Stored items from a collection:
»»

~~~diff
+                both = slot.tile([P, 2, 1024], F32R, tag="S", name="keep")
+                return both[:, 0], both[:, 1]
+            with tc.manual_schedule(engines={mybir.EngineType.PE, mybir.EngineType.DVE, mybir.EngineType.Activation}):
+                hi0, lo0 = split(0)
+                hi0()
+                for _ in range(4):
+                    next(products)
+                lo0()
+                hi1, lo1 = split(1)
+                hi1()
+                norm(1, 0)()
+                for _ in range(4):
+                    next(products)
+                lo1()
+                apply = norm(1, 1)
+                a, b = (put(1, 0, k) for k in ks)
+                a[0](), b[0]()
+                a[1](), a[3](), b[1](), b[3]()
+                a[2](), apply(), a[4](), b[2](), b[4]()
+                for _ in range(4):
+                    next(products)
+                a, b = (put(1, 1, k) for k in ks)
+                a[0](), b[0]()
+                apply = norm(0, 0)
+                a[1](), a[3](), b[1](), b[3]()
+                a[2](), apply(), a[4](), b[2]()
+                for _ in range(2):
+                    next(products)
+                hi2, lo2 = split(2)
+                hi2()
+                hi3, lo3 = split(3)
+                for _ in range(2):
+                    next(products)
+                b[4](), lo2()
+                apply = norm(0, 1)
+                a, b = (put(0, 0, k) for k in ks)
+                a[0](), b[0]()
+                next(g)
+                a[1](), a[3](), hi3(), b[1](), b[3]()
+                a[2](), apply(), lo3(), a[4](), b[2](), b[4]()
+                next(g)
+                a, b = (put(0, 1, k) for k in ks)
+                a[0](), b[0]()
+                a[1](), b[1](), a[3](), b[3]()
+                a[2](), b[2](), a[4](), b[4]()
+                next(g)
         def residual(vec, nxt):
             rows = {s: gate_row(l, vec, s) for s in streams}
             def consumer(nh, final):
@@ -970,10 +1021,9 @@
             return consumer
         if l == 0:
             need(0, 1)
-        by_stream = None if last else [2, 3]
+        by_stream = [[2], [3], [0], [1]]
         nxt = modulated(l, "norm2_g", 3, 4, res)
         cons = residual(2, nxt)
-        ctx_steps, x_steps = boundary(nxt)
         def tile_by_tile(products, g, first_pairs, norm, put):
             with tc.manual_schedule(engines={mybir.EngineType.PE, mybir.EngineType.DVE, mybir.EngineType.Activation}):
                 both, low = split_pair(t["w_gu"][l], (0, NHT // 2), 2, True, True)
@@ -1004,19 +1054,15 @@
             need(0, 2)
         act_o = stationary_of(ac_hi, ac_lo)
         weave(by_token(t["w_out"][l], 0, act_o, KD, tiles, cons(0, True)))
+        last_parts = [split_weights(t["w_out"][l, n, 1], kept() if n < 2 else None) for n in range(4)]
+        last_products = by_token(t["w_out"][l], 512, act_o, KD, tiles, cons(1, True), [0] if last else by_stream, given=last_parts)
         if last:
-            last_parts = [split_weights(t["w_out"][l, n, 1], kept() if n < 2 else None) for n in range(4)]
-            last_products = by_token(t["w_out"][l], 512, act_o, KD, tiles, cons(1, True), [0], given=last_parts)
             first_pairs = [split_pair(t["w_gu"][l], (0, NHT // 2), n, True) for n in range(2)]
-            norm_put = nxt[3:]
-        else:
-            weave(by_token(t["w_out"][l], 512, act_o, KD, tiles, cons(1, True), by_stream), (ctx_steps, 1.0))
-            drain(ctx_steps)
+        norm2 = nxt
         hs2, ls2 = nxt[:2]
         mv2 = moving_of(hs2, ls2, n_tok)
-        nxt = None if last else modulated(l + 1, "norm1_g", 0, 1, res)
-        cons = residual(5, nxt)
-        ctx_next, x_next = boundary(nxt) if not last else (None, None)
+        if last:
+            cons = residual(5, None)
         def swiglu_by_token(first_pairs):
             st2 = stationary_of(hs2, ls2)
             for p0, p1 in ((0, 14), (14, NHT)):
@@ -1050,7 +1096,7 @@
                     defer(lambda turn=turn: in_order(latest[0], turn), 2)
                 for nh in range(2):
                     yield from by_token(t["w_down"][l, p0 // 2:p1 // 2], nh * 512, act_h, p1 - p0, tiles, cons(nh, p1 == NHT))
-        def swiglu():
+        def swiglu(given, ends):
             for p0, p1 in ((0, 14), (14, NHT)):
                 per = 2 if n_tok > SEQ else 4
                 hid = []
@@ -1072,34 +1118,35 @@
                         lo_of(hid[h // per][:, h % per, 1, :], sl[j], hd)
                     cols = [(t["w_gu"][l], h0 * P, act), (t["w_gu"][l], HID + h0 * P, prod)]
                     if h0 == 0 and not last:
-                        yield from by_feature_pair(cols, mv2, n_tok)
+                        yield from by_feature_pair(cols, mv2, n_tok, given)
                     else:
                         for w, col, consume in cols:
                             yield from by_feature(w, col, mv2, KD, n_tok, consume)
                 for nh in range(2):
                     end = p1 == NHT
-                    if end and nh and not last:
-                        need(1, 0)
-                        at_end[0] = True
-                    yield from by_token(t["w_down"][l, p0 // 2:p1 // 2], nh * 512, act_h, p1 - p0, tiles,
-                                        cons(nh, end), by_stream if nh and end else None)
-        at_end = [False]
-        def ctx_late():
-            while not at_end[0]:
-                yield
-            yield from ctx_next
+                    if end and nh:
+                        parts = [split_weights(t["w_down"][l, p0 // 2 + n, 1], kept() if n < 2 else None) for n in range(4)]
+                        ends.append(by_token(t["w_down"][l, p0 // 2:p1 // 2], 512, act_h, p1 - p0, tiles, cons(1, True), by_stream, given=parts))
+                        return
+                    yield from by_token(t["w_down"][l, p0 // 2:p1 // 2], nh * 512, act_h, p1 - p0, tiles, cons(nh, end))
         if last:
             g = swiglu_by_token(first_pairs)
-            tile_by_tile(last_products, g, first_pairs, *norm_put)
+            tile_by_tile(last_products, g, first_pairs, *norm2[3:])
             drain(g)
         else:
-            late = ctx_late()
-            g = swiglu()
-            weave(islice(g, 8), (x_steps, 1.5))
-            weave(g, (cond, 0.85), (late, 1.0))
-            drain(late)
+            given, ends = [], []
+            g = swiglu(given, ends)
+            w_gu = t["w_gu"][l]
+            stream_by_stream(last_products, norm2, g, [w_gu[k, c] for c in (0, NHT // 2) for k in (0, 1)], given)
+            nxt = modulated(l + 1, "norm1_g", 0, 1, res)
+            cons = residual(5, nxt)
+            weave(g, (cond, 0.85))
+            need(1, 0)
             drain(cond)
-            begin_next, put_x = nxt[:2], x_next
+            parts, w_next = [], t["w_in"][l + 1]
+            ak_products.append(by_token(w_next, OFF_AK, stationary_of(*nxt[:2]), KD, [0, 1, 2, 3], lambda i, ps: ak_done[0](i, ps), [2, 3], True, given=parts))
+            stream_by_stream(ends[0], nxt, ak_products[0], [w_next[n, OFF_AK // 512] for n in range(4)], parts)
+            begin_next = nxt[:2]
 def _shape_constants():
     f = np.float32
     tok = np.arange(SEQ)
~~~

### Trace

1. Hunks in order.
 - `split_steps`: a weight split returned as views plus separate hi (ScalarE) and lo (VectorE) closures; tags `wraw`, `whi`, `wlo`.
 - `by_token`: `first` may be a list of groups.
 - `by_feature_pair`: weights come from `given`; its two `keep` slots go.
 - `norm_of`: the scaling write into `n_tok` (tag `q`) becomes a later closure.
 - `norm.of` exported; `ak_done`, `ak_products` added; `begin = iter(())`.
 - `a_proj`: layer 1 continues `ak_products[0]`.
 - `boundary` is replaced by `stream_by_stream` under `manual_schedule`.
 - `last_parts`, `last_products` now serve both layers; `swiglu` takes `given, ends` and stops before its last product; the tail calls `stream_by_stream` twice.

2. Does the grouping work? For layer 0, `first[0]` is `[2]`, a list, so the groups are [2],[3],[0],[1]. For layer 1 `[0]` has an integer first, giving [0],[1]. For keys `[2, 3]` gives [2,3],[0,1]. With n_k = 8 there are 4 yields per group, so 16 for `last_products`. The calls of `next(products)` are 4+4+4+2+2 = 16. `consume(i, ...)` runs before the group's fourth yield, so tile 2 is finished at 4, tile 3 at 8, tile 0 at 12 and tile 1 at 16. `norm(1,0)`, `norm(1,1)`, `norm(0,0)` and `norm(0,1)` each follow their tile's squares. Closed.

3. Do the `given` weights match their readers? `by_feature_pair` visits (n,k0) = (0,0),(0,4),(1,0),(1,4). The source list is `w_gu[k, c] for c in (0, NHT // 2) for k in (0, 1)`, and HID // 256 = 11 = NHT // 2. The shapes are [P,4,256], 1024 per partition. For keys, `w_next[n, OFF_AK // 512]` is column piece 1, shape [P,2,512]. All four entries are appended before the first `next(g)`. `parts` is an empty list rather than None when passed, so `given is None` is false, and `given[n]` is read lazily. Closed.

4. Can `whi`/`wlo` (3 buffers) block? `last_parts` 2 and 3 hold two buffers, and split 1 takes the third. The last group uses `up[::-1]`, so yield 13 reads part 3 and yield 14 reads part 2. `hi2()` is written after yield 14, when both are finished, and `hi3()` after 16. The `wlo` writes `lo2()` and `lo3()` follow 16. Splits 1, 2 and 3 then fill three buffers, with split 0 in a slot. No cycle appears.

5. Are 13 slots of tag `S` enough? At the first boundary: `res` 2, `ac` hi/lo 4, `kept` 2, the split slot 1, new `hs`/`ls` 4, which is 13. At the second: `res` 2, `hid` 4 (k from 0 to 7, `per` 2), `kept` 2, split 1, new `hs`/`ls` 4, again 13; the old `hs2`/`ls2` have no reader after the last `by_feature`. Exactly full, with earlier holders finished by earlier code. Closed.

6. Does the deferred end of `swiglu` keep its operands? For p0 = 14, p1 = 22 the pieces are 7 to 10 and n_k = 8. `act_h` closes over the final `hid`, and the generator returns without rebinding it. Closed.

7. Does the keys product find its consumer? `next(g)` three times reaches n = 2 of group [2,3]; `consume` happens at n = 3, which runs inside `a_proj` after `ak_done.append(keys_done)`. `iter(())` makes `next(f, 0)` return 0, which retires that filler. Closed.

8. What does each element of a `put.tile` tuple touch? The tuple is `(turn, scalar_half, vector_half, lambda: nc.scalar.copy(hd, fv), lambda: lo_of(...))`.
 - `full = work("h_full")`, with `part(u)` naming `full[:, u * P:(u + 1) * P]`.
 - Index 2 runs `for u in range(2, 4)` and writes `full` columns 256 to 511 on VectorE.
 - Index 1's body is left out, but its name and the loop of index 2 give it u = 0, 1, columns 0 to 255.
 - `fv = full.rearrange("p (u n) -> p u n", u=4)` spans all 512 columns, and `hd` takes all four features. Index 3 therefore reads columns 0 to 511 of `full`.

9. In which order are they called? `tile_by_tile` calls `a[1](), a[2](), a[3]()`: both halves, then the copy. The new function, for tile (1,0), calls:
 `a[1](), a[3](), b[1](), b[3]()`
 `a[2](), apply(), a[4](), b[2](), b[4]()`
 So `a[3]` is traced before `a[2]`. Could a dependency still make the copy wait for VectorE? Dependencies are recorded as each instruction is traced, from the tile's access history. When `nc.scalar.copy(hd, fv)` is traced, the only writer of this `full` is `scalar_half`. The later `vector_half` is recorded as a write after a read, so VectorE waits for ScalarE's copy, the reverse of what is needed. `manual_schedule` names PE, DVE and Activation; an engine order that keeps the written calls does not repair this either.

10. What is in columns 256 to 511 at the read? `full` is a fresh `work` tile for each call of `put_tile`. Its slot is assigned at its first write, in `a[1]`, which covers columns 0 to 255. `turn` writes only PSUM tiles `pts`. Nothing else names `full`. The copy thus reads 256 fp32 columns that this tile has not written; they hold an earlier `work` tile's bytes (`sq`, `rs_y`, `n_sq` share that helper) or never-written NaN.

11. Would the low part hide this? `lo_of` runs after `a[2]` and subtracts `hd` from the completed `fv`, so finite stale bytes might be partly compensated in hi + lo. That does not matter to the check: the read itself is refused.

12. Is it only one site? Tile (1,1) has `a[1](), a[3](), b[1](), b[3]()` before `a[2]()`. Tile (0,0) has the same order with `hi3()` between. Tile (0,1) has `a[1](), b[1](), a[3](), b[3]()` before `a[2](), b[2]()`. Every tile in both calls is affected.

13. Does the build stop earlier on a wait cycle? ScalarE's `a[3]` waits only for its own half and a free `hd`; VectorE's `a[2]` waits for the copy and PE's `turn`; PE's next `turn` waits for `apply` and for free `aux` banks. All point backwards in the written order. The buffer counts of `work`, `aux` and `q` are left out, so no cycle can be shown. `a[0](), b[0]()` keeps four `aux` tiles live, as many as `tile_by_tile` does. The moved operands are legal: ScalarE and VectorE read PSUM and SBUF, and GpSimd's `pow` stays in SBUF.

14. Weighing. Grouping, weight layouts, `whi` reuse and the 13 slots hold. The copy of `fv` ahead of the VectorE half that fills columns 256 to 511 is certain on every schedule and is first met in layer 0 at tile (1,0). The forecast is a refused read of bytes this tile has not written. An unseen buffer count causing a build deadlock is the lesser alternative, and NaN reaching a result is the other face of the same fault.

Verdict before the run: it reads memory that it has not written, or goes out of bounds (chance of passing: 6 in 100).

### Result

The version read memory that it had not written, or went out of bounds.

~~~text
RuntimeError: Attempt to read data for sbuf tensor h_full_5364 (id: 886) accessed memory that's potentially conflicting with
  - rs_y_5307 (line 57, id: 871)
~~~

««
»»

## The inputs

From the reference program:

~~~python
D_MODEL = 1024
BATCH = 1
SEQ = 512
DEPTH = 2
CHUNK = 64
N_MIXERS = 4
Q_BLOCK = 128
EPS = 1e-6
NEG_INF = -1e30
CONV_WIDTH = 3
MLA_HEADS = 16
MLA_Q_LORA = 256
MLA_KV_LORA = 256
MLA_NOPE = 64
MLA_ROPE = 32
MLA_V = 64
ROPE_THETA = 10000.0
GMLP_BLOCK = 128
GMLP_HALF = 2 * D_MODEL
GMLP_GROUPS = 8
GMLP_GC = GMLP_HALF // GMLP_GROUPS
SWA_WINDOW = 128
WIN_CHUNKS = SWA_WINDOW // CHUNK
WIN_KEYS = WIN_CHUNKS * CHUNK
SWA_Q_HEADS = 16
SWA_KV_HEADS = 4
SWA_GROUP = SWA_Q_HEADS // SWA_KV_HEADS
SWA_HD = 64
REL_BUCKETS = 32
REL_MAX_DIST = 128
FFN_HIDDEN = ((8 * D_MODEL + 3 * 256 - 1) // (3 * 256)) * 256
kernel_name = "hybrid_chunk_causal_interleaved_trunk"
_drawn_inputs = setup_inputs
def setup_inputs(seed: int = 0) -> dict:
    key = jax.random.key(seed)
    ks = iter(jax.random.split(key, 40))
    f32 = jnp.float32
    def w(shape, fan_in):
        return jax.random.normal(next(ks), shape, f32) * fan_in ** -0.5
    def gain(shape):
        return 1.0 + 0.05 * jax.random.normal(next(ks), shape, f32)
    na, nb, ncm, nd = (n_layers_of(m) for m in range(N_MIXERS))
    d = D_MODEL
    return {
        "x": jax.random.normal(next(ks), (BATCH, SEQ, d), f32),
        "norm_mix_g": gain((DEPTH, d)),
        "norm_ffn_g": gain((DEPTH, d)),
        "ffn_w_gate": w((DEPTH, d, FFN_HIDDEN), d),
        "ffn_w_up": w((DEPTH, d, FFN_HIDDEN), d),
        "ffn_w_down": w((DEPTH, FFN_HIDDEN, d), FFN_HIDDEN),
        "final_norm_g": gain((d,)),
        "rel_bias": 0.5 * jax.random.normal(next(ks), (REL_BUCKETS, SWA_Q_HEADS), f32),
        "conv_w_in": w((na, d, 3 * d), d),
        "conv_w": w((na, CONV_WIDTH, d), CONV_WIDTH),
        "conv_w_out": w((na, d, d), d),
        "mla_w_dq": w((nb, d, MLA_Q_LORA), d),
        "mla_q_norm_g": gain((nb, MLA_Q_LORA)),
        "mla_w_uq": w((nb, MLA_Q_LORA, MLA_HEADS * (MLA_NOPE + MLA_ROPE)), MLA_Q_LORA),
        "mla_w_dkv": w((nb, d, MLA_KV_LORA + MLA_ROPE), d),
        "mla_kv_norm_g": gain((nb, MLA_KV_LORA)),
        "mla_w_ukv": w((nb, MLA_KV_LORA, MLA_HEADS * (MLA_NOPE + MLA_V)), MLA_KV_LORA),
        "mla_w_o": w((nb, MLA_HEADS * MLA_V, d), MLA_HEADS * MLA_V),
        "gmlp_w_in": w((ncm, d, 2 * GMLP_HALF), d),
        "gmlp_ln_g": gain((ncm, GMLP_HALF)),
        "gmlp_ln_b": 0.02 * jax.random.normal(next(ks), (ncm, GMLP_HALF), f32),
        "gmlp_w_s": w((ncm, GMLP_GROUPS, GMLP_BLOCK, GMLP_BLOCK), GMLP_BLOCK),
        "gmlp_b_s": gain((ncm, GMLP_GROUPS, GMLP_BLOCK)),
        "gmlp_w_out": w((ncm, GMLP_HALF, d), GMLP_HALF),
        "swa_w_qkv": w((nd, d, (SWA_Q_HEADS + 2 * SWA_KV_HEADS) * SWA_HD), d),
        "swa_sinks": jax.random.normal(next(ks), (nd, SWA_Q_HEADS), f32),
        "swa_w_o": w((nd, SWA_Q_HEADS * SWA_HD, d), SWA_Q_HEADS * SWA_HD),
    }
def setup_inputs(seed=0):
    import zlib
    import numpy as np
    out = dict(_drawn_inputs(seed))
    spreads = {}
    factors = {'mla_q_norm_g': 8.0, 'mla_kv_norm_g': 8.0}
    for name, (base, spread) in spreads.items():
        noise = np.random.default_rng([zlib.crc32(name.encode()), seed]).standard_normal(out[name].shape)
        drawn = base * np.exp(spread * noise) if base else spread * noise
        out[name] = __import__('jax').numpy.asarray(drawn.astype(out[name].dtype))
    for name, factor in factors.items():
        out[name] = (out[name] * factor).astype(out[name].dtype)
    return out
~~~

««
»»

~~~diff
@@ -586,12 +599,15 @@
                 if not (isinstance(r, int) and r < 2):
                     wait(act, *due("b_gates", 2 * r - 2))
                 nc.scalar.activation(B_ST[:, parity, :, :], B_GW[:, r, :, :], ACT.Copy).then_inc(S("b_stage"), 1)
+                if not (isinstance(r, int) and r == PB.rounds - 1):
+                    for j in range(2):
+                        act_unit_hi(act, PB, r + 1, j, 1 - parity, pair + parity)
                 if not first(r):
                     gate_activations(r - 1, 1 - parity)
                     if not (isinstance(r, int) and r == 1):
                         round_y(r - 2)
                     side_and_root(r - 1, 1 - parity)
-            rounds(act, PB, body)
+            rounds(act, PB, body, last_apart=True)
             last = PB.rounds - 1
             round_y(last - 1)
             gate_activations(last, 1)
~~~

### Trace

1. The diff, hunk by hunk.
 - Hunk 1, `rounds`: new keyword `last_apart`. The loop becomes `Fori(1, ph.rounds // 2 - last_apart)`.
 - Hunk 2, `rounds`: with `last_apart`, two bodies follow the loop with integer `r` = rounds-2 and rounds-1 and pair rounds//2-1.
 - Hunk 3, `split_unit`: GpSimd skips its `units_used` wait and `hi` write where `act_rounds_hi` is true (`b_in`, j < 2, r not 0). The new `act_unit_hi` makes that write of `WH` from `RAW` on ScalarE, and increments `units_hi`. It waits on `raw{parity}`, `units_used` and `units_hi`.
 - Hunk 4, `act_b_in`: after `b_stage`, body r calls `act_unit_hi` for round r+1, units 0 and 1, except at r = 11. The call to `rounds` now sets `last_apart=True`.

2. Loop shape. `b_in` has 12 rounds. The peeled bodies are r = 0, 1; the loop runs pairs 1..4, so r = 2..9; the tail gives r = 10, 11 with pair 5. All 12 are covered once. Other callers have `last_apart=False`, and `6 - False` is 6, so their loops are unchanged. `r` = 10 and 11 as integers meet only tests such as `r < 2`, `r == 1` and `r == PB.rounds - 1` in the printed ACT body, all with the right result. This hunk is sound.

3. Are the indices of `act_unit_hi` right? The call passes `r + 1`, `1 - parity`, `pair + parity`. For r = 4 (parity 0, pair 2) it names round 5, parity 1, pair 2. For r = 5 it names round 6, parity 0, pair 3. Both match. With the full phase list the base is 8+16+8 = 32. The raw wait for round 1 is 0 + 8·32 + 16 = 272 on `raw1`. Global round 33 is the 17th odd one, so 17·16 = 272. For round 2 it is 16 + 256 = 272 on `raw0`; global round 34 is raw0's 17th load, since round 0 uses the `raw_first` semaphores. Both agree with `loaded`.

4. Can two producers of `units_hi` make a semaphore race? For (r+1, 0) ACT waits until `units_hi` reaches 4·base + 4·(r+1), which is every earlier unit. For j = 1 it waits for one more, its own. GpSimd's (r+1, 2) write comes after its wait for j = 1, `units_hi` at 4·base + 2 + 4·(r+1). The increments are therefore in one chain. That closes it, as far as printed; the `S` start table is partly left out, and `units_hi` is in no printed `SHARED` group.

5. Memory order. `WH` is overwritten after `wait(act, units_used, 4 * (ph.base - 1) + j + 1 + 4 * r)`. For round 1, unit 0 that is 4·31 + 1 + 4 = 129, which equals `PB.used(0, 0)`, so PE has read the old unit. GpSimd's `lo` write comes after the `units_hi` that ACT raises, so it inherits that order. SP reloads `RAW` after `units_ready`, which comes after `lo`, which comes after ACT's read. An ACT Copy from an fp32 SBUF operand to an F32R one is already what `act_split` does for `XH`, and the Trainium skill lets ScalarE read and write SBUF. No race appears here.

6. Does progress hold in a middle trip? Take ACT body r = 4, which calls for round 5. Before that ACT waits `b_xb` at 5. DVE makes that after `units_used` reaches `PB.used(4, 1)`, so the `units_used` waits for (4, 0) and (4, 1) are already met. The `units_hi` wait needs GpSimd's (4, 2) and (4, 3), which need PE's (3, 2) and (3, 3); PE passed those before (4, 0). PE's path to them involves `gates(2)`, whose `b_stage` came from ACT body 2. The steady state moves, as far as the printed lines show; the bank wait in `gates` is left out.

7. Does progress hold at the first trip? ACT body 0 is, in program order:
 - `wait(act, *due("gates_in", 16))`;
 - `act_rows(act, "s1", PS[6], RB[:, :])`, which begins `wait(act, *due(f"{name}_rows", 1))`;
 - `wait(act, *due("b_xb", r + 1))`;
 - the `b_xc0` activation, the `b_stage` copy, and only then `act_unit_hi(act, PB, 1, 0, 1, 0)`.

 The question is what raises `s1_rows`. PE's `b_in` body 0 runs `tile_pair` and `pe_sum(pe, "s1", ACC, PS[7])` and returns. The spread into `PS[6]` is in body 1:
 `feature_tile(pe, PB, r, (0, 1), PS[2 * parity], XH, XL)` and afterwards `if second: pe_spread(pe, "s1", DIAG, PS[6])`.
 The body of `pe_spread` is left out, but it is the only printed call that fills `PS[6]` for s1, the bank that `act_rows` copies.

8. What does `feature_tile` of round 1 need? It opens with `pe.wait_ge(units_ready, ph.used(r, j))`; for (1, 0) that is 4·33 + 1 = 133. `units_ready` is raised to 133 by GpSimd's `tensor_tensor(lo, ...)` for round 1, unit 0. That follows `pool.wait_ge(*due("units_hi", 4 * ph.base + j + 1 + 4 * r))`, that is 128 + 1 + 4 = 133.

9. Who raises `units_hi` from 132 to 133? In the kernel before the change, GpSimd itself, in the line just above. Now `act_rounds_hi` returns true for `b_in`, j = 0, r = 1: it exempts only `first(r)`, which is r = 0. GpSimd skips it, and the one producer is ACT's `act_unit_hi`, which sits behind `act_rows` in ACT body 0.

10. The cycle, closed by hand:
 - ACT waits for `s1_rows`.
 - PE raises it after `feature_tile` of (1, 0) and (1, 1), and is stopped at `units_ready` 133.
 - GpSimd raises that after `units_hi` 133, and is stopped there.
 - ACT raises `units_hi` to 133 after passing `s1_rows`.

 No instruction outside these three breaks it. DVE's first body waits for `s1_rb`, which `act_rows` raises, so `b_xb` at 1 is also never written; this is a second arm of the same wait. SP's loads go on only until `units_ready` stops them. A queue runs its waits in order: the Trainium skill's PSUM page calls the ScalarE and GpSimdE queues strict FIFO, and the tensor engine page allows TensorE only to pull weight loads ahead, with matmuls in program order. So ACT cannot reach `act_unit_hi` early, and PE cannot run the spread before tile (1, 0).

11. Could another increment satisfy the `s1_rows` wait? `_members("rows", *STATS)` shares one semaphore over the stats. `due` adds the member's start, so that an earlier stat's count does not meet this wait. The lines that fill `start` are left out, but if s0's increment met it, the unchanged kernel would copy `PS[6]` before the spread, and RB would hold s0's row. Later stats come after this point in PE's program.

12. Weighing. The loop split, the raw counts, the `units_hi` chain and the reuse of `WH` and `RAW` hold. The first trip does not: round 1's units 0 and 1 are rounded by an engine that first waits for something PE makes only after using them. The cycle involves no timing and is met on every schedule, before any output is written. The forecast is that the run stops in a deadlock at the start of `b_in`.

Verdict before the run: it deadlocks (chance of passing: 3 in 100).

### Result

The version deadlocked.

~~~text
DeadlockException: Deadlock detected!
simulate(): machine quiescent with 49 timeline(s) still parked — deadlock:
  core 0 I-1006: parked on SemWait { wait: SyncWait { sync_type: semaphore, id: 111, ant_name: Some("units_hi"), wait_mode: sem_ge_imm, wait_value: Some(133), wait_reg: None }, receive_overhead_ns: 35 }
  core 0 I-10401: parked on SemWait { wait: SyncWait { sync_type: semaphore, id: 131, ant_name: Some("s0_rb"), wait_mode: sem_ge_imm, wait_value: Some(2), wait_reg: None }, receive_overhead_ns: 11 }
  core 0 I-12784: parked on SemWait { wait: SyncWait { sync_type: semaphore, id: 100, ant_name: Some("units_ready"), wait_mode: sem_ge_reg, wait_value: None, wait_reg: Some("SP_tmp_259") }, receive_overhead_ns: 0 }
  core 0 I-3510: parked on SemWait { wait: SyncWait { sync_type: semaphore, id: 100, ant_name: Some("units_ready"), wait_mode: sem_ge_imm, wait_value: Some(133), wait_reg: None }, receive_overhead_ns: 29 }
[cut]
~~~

««

Required action: A copy of each line above that holds the word "printed" is the expected answer.

Answer for the task:
2. Loop shape. `b_in` has 12 rounds. The peeled bodies are r = 0, 1; the loop runs pairs 1..4, so r = 2..9; the tail gives r = 10, 11 with pair 5. All 12 are covered once. Other callers have `last_apart=False`, and `6 - False` is 6, so their loops are unchanged. `r` = 10 and 11 as integers meet only tests such as `r < 2`, `r == 1` and `r == PB.rounds - 1` in the printed ACT body, all with the right result. This hunk is sound.
4. Can two producers of `units_hi` make a semaphore race? For (r+1, 0) ACT waits until `units_hi` reaches 4·base + 4·(r+1), which is every earlier unit. For j = 1 it waits for one more, its own. GpSimd's (r+1, 2) write comes after its wait for j = 1, `units_hi` at 4·base + 2 + 4·(r+1). The increments are therefore in one chain. That closes it, as far as printed; the `S` start table is partly left out, and `units_hi` is in no printed `SHARED` group.
6. Does progress hold in a middle trip? Take ACT body r = 4, which calls for round 5. Before that ACT waits `b_xb` at 5. DVE makes that after `units_used` reaches `PB.used(4, 1)`, so the `units_used` waits for (4, 0) and (4, 1) are already met. The `units_hi` wait needs GpSimd's (4, 2) and (4, 3), which need PE's (3, 2) and (3, 3); PE passed those before (4, 0). PE's path to them involves `gates(2)`, whose `b_stage` came from ACT body 2. The steady state moves, as far as the printed lines show; the bank wait in `gates` is left out.
 The body of `pe_spread` is left out, but it is the only printed call that fills `PS[6]` for s1, the bank that `act_rows` copies.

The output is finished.